__WHAT THIS TASK INVOLVES__. When you reach the line containing "- score matmuls" in the entries below, start writing out each line exactly, and stop after the line containing "- i = 7 reads".

[Collection entries]

□ □ □ □ □

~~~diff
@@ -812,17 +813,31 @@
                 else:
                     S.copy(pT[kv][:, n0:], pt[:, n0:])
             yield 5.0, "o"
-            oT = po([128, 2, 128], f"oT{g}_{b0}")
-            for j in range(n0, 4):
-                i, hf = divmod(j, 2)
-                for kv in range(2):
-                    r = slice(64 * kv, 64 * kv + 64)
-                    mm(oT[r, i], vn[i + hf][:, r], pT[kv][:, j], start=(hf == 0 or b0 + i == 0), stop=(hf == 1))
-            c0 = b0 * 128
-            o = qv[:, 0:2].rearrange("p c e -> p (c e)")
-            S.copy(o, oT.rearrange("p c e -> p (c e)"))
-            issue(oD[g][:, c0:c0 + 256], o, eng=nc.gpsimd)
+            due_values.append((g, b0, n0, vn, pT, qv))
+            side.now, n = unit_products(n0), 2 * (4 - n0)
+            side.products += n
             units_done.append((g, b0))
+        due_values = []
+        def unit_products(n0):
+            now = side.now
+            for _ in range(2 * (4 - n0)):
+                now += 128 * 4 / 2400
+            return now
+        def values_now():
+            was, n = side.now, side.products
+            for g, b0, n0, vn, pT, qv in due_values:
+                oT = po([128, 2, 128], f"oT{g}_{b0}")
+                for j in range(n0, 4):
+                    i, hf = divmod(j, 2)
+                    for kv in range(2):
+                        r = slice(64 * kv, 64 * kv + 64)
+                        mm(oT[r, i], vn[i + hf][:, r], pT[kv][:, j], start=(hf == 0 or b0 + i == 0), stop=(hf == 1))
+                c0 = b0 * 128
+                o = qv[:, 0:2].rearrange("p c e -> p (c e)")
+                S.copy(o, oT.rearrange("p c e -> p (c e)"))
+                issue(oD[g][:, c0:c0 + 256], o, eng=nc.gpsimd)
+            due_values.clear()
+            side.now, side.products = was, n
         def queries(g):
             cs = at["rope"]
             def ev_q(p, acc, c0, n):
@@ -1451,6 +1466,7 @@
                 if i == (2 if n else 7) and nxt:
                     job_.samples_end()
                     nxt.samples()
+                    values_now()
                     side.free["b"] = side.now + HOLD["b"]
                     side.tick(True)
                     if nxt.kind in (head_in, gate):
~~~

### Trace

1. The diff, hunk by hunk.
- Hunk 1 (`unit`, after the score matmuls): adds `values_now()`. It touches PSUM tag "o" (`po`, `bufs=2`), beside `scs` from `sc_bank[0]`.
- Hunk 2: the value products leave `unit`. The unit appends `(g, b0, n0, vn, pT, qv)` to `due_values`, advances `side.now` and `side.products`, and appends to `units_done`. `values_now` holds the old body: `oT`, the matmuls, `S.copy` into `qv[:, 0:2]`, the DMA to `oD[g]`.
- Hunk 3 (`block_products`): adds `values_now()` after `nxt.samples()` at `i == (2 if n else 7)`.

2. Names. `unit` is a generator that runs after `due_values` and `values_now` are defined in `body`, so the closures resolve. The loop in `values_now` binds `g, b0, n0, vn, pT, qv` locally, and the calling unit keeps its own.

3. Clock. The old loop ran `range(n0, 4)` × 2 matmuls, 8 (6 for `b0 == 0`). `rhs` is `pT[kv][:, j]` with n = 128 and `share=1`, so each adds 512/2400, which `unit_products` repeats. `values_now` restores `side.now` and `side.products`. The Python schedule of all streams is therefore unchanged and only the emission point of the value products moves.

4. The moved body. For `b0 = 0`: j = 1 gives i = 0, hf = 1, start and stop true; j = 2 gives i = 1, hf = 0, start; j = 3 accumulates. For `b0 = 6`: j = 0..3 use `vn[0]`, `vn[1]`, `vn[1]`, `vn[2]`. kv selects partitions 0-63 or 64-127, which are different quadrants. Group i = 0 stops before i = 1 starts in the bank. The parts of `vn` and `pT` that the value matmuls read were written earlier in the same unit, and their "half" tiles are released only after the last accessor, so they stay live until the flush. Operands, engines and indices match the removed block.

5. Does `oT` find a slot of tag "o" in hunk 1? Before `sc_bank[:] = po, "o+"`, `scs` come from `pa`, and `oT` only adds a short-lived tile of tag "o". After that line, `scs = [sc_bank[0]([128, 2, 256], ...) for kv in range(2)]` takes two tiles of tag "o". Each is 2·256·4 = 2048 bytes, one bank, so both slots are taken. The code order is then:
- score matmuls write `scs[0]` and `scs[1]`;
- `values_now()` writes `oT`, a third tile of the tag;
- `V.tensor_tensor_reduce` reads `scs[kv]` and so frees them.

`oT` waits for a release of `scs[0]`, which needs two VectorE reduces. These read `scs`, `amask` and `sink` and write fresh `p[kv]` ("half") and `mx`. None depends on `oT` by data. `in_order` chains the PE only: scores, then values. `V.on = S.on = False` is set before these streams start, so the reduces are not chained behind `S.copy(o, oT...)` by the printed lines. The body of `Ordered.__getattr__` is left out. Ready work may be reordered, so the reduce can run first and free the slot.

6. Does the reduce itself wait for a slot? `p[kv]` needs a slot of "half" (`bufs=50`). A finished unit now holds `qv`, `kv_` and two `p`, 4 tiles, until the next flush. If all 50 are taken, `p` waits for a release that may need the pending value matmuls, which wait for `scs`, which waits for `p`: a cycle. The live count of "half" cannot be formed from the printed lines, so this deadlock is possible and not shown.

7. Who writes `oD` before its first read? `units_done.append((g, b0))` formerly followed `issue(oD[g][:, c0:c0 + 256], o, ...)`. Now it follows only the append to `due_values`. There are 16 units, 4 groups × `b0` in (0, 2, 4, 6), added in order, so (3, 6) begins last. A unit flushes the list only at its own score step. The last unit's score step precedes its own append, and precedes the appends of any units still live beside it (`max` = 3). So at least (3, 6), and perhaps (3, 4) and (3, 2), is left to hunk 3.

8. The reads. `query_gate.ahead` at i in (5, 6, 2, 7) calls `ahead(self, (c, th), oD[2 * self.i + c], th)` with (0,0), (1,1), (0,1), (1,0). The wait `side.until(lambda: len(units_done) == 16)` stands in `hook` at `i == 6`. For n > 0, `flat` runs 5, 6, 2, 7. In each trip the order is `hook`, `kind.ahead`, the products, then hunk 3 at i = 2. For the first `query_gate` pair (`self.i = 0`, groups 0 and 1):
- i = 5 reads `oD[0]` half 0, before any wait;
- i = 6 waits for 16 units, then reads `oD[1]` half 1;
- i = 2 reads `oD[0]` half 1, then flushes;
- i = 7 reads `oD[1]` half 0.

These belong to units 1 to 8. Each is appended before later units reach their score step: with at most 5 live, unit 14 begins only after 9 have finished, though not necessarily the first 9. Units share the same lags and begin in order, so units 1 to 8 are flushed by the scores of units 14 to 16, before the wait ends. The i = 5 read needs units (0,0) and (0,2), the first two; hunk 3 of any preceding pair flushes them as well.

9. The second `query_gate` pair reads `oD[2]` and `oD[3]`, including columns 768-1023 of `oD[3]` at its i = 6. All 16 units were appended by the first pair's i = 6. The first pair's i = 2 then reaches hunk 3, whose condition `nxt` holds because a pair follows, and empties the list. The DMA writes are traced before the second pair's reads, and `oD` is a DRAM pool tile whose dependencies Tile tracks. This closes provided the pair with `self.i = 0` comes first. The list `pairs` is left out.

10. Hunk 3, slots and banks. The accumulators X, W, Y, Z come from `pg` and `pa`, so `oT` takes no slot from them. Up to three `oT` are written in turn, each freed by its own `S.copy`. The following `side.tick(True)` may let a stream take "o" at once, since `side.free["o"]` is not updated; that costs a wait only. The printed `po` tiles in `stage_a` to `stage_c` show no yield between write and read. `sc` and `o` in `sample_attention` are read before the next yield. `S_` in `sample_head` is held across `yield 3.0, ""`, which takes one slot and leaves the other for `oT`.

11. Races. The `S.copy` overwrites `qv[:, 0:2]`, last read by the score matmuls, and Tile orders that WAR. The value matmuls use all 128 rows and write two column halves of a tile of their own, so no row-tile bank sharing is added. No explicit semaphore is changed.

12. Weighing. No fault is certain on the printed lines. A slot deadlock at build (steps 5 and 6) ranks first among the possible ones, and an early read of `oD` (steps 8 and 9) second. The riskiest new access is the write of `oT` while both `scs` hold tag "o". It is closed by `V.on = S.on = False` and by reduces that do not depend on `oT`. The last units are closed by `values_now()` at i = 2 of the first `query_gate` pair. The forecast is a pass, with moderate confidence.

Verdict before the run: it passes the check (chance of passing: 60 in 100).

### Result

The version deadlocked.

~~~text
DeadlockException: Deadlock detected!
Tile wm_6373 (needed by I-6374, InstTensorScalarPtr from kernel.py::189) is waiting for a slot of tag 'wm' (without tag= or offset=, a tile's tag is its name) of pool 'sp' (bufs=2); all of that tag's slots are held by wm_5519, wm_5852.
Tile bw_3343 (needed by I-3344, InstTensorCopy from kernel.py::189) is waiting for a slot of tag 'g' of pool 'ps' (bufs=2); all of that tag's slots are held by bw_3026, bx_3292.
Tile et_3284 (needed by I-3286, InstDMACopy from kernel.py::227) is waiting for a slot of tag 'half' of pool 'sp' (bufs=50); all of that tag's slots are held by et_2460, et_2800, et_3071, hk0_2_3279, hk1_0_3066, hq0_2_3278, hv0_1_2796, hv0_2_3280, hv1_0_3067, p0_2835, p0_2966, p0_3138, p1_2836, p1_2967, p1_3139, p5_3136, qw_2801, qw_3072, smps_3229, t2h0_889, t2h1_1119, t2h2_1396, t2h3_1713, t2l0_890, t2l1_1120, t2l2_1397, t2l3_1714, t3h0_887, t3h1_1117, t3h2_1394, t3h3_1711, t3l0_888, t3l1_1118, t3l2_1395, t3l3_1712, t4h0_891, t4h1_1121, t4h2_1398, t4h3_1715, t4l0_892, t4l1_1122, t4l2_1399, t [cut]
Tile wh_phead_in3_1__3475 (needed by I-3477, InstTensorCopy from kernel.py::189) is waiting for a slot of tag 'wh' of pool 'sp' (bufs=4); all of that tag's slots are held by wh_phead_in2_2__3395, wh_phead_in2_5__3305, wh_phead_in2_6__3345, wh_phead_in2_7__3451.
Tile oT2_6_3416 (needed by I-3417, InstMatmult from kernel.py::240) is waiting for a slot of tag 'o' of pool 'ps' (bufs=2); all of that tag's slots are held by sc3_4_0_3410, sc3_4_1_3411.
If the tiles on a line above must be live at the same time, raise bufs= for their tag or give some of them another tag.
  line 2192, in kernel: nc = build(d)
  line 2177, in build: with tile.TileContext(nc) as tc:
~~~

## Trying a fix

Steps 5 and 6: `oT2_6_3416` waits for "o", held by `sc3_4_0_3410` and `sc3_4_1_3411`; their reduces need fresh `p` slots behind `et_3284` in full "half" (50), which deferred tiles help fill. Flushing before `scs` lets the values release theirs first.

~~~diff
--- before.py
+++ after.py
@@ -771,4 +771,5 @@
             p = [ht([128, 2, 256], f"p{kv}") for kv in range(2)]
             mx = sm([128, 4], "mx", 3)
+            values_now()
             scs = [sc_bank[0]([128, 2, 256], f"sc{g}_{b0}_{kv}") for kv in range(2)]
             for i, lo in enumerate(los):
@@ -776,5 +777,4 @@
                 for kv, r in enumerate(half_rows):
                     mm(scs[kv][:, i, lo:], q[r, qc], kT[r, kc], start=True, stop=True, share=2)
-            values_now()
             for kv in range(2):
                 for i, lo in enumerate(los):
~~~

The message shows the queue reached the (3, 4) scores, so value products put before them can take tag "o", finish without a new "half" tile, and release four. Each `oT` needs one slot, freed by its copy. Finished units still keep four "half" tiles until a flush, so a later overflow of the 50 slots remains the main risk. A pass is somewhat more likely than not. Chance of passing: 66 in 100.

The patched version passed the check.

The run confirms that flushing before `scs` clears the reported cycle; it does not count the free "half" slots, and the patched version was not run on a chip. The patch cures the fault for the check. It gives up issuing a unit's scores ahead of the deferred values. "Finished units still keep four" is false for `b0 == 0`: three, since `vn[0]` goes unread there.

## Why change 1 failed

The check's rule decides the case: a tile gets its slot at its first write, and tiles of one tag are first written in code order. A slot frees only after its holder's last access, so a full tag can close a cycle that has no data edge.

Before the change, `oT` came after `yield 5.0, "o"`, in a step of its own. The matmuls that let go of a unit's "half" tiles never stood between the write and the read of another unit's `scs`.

□ □ □ □ □

__RESPONSE TO THIS EXERCISE__.
- score matmuls write `scs[0]` and `scs[1]`;
- `values_now()` writes `oT`, a third tile of the tag;
- `V.tensor_tensor_reduce` reads `scs[kv]` and so frees them.

`oT` waits for a release of `scs[0]`, which needs two VectorE reduces. These read `scs`, `amask` and `sink` and write fresh `p[kv]` ("half") and `mx`. None depends on `oT` by data. `in_order` chains the PE only: scores, then values. `V.on = S.on = False` is set before these streams start, so the reduces are not chained behind `S.copy(o, oT...)` by the printed lines. The body of `Ordered.__getattr__` is left out. Ready work may be reordered, so the reduce can run first and free the slot.

6. Does the reduce itself wait for a slot? `p[kv]` needs a slot of "half" (`bufs=50`). A finished unit now holds `qv`, `kv_` and two `p`, 4 tiles, until the next flush. If all 50 are taken, `p` waits for a release that may need the pending value matmuls, which wait for `scs`, which waits for `p`: a cycle. The live count of "half" cannot be formed from the printed lines, so this deadlock is possible and not shown.

7. Who writes `oD` before its first read? `units_done.append((g, b0))` formerly followed `issue(oD[g][:, c0:c0 + 256], o, ...)`. Now it follows only the append to `due_values`. There are 16 units, 4 groups × `b0` in (0, 2, 4, 6), added in order, so (3, 6) begins last. A unit flushes the list only at its own score step. The last unit's score step precedes its own append, and precedes the appends of any units still live beside it (`max` = 3). So at least (3, 6), and perhaps (3, 4) and (3, 2), is left to hunk 3.

8. The reads. `query_gate.ahead` at i in (5, 6, 2, 7) calls `ahead(self, (c, th), oD[2 * self.i + c], th)` with (0,0), (1,1), (0,1), (1,0). The wait `side.until(lambda: len(units_done) == 16)` stands in `hook` at `i == 6`. For n > 0, `flat` runs 5, 6, 2, 7. In each trip the order is `hook`, `kind.ahead`, the products, then hunk 3 at i = 2. For the first `query_gate` pair (`self.i = 0`, groups 0 and 1):
- i = 5 reads `oD[0]` half 0, before any wait;
- i = 6 waits for 16 units, then reads `oD[1]` half 1;
- i = 2 reads `oD[0]` half 1, then flushes;
- i = 7 reads `oD[1]` half 0.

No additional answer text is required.